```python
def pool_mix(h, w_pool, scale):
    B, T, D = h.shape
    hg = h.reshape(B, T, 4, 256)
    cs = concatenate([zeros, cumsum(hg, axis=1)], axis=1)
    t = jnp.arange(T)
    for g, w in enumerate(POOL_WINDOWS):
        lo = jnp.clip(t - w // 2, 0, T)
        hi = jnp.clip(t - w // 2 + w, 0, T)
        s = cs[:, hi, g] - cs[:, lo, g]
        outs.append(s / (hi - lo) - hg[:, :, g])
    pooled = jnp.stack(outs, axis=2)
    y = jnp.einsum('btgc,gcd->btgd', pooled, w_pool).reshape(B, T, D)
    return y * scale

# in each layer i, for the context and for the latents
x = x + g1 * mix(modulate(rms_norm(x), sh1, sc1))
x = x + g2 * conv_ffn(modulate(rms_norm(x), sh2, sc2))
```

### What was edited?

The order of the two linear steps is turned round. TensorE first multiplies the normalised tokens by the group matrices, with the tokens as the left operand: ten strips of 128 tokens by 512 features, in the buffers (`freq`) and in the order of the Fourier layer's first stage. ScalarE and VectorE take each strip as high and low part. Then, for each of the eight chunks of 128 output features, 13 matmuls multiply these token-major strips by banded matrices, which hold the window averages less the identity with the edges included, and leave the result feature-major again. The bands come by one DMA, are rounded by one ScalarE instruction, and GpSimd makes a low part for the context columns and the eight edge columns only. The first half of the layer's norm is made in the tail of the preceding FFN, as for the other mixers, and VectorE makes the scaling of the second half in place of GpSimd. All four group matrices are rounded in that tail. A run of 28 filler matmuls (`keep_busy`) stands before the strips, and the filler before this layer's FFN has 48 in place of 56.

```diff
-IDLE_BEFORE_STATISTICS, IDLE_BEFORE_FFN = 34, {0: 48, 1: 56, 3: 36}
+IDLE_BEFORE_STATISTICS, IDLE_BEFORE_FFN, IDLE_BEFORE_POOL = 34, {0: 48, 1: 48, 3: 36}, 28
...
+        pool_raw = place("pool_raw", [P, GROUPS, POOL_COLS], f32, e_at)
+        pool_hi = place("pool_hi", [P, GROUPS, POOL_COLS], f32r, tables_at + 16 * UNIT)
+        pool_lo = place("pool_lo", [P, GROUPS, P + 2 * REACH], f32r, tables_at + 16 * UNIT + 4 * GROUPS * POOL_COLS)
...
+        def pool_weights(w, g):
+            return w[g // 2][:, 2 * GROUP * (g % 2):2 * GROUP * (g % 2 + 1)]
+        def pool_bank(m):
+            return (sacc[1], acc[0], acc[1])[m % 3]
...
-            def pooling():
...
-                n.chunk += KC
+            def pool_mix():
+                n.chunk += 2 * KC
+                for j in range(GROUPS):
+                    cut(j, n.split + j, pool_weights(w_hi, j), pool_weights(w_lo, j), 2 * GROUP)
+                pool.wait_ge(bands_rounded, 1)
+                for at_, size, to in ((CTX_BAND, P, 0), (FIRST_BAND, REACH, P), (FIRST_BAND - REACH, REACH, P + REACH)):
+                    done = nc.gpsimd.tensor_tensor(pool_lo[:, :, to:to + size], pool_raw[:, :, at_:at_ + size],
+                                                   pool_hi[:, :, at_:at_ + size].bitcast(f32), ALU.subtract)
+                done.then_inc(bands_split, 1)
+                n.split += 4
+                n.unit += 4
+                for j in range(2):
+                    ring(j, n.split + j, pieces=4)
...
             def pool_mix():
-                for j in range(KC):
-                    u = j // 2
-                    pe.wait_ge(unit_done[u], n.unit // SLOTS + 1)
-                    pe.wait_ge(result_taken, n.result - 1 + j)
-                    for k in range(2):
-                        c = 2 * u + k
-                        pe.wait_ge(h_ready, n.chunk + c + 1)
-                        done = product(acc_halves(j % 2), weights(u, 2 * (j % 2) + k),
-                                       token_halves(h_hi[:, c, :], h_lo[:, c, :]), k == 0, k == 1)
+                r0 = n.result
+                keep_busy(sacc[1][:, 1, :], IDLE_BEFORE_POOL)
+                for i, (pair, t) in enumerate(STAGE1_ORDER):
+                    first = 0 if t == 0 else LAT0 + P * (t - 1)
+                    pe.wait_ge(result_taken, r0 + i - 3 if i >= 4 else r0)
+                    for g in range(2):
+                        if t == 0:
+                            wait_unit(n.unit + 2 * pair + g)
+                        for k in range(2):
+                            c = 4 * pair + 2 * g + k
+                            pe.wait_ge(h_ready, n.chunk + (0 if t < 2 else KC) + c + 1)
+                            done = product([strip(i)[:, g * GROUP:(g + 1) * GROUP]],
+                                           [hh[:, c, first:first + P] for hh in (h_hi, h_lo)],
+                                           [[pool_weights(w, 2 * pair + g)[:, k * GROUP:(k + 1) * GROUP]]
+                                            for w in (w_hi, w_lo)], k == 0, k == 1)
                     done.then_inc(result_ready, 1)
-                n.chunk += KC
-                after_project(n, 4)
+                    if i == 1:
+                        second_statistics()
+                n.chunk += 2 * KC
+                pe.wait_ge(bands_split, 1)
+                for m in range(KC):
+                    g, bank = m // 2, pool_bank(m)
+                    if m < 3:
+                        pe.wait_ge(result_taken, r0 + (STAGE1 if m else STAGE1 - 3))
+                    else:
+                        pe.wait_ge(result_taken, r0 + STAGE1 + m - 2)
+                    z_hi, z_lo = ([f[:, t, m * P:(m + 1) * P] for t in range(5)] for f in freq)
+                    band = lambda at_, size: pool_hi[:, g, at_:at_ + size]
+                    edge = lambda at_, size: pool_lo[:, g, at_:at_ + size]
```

- - - - -

Set aside each line above that includes the string "axis" and report it.

Expected answer.
    cs = concatenate([zeros, cumsum(hg, axis=1)], axis=1)
    pooled = jnp.stack(outs, axis=2)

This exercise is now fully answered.